» Your instructions: Look through the entries below and report every line that has "cycle".

Source records:
--------------------
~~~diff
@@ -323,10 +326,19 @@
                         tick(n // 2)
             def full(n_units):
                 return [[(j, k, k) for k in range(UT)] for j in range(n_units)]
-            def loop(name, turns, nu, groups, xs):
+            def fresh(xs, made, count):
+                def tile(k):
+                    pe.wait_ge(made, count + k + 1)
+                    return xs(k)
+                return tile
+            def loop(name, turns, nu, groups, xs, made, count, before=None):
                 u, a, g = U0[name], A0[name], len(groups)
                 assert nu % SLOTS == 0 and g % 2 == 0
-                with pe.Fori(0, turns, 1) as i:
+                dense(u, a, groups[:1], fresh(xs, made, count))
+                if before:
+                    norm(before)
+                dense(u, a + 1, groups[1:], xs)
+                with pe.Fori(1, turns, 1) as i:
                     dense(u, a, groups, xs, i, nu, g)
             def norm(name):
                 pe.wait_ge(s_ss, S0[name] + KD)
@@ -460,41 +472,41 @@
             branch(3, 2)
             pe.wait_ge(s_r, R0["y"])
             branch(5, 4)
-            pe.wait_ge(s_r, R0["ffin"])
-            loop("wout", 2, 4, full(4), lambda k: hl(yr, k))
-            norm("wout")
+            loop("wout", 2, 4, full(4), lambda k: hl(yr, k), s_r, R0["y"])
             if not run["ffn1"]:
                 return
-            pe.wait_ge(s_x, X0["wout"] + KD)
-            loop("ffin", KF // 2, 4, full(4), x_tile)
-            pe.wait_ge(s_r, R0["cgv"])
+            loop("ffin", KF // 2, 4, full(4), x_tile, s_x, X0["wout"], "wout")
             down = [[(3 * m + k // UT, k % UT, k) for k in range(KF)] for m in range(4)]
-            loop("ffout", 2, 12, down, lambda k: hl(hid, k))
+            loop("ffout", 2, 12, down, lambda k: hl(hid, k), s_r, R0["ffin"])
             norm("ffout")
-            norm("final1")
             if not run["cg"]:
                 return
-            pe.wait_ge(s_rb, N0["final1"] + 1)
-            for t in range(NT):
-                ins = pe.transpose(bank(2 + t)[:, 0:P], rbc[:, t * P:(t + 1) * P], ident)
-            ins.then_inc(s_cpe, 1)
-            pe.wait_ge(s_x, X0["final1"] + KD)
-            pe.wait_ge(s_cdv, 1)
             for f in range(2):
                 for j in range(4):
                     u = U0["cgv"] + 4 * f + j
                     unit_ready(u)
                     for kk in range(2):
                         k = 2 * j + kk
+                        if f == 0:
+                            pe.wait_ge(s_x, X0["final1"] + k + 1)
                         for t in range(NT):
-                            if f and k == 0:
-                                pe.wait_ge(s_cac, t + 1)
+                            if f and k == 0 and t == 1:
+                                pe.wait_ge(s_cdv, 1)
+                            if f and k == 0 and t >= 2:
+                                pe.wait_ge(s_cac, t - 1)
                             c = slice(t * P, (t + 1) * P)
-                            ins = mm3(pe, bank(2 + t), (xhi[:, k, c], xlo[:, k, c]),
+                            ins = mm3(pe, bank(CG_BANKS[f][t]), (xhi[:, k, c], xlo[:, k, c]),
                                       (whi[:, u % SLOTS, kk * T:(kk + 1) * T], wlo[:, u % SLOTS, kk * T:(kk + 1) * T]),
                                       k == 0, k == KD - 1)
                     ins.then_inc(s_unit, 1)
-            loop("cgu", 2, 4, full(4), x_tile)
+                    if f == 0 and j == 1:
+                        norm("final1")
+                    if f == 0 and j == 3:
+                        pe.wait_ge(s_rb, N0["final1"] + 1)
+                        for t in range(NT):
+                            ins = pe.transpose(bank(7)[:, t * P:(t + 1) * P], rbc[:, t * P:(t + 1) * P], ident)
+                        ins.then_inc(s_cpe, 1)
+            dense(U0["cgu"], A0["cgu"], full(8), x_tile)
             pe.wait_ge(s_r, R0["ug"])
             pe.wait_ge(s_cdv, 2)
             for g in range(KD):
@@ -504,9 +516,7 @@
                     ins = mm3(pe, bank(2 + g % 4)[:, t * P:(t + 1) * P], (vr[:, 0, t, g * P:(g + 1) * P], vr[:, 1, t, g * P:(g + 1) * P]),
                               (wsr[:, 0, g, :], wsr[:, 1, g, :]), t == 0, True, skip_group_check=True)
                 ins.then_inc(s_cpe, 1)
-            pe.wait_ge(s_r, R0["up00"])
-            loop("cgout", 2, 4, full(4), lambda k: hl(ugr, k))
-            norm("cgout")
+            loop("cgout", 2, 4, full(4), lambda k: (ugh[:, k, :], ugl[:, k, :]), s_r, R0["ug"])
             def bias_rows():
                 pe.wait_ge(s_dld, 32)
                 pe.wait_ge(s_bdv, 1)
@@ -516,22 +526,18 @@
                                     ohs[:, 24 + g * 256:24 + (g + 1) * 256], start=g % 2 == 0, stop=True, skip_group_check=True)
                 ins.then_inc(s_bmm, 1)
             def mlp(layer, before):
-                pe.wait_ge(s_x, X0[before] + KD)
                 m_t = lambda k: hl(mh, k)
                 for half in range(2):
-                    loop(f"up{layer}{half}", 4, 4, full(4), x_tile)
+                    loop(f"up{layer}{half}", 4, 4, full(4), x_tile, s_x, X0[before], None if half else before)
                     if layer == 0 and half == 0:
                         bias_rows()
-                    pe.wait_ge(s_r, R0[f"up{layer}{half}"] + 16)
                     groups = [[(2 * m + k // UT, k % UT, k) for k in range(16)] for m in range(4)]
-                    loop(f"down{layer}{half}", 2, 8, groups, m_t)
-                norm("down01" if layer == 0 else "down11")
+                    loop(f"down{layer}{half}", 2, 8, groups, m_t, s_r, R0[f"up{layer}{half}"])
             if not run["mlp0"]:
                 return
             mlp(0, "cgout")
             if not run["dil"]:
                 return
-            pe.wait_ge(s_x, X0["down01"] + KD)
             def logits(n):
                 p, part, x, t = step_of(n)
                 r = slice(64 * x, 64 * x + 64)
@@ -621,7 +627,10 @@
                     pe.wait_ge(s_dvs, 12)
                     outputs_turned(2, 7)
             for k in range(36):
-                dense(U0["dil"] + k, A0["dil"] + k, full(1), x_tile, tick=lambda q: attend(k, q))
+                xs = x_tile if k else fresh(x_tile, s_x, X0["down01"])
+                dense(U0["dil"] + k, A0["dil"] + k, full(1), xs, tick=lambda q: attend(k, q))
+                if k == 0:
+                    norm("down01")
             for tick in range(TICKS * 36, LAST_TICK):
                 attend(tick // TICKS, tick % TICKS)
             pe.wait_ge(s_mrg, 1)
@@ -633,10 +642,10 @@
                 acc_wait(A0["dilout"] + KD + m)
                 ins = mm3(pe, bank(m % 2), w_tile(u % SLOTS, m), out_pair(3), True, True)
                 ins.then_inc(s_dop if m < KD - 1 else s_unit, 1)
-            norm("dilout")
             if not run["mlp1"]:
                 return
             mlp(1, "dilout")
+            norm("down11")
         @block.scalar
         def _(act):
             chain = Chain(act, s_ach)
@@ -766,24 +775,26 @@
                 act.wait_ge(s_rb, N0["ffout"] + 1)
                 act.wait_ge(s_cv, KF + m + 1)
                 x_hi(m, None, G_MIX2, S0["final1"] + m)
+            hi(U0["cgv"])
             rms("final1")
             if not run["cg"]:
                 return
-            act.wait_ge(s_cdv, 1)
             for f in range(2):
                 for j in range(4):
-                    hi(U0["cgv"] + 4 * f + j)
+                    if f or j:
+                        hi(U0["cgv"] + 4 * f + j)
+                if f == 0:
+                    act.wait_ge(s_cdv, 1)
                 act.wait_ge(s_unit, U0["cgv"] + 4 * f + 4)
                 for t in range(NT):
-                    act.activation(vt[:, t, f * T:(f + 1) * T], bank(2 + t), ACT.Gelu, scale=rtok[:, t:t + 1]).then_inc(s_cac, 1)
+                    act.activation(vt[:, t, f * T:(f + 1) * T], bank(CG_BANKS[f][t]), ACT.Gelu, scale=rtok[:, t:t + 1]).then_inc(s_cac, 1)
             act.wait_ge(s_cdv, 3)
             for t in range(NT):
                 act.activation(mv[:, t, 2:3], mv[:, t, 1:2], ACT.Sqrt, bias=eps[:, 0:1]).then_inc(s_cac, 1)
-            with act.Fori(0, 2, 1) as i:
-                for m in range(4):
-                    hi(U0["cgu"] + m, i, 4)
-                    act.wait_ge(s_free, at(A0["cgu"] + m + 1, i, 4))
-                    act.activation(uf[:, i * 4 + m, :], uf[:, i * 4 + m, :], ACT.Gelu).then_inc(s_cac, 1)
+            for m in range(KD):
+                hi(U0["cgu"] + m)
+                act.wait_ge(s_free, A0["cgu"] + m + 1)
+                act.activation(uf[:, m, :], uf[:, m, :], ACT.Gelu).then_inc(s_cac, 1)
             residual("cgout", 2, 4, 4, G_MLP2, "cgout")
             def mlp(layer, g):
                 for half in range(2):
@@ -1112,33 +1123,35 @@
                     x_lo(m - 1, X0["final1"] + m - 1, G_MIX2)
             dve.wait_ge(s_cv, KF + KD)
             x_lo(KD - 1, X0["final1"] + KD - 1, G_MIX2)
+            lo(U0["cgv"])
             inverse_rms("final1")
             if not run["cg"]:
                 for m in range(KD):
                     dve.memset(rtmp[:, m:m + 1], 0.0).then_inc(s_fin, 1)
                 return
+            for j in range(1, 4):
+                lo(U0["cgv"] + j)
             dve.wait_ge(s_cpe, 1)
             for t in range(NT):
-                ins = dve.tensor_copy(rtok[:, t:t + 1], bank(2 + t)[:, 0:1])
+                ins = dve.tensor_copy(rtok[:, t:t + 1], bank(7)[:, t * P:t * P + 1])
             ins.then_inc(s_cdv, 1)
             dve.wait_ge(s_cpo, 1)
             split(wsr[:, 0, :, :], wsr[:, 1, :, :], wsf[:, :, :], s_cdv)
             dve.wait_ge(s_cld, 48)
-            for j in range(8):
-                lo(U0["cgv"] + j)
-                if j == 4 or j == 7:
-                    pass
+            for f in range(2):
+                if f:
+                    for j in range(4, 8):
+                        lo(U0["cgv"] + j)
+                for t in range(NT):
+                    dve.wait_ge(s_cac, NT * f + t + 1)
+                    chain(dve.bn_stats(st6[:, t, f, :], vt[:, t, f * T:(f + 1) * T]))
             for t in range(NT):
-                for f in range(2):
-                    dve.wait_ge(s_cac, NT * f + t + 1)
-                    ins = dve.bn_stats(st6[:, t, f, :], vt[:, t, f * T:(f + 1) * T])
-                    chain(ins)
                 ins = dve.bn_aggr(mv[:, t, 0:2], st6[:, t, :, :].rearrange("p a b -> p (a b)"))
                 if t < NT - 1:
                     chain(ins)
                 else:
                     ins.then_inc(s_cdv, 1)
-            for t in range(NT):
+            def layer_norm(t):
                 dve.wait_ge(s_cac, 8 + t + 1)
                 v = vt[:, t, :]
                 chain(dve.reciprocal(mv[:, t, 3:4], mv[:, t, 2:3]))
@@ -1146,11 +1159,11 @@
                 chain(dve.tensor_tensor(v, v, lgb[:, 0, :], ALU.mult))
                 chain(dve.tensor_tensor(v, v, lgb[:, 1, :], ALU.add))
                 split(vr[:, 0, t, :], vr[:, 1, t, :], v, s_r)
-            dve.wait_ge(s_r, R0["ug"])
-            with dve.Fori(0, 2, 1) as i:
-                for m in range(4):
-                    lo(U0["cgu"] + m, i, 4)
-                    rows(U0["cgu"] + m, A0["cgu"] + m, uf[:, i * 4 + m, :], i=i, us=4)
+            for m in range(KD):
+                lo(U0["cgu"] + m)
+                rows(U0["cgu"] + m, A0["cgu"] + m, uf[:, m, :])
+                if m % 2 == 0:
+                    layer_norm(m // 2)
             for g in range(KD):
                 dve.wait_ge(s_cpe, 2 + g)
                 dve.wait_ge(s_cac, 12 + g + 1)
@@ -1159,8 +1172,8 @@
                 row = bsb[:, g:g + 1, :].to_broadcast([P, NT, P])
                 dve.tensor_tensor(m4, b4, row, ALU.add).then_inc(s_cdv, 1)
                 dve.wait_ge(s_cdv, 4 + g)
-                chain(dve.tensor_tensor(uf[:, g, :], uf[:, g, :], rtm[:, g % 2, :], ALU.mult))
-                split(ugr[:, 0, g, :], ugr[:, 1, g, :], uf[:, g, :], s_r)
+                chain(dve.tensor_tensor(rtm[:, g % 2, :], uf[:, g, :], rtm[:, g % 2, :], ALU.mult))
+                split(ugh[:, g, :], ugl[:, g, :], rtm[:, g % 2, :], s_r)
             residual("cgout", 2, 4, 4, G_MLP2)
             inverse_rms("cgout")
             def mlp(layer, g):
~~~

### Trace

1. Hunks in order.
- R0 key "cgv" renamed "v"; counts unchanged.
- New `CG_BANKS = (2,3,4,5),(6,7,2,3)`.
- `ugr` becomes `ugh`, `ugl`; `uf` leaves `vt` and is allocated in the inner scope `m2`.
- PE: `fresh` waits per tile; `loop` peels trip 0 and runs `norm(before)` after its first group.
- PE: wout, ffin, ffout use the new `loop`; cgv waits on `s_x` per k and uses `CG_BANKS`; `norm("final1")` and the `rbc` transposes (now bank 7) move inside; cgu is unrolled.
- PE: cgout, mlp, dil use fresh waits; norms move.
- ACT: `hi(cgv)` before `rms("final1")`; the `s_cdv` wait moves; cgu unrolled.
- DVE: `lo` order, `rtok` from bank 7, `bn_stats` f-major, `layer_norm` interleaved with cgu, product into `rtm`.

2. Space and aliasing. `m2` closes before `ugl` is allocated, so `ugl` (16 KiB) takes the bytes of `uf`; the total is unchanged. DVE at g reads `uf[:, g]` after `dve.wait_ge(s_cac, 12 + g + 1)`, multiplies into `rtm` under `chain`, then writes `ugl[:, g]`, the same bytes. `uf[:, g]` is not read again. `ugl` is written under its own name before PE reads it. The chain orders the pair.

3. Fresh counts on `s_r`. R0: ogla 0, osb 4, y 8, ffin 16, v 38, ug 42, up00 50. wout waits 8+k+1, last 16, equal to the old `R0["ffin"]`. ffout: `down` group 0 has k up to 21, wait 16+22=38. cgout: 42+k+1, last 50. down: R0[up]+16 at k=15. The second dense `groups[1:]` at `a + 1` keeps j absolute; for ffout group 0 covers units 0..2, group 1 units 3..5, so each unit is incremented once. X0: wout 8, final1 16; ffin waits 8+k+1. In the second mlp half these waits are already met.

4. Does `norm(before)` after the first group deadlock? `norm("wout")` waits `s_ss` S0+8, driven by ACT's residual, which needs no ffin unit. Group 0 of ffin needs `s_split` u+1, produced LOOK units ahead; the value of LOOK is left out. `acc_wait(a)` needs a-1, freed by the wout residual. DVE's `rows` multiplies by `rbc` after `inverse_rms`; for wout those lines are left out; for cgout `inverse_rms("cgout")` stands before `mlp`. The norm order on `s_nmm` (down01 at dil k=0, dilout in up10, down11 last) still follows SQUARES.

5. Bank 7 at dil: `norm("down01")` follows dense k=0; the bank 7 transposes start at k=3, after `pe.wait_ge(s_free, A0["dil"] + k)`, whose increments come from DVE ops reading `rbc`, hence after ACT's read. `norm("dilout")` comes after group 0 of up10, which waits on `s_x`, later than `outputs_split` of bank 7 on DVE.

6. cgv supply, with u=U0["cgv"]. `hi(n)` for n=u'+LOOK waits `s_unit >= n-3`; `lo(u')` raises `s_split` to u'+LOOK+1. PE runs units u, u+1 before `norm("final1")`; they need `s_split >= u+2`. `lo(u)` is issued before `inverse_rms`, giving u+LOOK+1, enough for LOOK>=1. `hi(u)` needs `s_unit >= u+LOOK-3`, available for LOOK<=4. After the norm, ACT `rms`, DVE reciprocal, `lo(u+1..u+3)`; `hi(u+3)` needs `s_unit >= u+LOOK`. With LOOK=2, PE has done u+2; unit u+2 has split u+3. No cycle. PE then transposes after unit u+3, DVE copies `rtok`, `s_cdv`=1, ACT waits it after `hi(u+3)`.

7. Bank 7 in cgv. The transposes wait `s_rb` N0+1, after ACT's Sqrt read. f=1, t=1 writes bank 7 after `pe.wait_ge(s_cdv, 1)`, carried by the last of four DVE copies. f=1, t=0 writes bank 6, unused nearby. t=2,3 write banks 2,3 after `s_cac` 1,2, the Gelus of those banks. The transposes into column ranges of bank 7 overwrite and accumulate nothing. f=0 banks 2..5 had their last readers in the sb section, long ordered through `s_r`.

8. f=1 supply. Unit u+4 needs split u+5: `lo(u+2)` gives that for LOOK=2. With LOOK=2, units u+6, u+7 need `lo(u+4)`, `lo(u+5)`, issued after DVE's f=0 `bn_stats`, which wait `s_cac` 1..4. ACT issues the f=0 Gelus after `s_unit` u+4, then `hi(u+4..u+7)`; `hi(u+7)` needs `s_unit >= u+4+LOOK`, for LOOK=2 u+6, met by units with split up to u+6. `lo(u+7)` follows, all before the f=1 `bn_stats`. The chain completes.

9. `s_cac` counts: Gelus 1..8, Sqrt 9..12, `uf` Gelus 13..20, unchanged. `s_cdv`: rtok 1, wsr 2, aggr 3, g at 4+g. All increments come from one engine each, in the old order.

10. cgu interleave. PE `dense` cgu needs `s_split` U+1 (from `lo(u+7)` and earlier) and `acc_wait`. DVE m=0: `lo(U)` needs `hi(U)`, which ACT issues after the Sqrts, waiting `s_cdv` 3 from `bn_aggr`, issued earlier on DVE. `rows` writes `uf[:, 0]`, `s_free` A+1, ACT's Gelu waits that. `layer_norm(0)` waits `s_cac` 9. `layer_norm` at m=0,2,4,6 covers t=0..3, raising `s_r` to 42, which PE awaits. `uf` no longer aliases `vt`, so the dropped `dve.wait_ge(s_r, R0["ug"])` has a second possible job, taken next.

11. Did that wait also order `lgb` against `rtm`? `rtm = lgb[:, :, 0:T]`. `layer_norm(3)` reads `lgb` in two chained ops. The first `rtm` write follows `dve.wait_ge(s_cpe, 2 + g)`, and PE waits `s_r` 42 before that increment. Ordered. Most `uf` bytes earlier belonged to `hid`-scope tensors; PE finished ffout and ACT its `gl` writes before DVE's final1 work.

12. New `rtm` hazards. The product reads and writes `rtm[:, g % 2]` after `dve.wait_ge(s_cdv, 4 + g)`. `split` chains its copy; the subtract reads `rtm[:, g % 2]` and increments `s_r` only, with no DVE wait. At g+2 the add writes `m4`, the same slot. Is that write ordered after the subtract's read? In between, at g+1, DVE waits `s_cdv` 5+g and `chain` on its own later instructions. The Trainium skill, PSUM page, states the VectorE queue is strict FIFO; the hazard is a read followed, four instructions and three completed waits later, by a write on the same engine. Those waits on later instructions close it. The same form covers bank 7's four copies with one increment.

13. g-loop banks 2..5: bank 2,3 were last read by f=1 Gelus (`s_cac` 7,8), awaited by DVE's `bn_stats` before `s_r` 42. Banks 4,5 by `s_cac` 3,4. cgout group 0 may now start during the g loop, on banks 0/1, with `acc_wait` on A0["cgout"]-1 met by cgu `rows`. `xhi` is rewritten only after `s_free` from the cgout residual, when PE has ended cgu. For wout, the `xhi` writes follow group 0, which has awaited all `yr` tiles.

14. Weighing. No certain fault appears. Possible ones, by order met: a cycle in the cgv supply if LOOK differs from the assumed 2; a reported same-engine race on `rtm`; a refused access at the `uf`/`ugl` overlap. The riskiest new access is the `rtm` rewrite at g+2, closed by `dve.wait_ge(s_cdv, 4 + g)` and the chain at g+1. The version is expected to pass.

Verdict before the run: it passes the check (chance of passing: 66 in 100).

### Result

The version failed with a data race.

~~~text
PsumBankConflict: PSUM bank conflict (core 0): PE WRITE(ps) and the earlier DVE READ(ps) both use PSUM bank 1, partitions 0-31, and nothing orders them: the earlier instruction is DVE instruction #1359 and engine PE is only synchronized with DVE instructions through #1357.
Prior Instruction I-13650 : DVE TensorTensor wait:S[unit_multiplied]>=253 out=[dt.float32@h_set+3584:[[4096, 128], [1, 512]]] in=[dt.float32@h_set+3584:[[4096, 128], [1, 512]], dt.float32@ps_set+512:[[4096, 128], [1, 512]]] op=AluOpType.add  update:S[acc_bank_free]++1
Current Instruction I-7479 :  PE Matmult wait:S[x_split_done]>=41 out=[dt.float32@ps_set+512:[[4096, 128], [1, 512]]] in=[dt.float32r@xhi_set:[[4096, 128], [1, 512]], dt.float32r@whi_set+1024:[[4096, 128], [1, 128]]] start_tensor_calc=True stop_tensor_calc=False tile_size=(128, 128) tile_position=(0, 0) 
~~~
--------------------
» Response area:
6. cgv supply, with u=U0["cgv"]. `hi(n)` for n=u'+LOOK waits `s_unit >= n-3`; `lo(u')` raises `s_split` to u'+LOOK+1. PE runs units u, u+1 before `norm("final1")`; they need `s_split >= u+2`. `lo(u)` is issued before `inverse_rms`, giving u+LOOK+1, enough for LOOK>=1. `hi(u)` needs `s_unit >= u+LOOK-3`, available for LOOK<=4. After the norm, ACT `rms`, DVE reciprocal, `lo(u+1..u+3)`; `hi(u+3)` needs `s_unit >= u+LOOK`. With LOOK=2, PE has done u+2; unit u+2 has split u+3. No cycle. PE then transposes after unit u+3, DVE copies `rtok`, `s_cdv`=1, ACT waits it after `hi(u+3)`.
14. Weighing. No certain fault appears. Possible ones, by order met: a cycle in the cgv supply if LOOK differs from the assumed 2; a reported same-engine race on `rtm`; a refused access at the `uf`/`ugl` overlap. The riskiest new access is the `rtm` rewrite at g+2, closed by `dve.wait_ge(s_cdv, 4 + g)` and the chain at g+1. The version is expected to pass.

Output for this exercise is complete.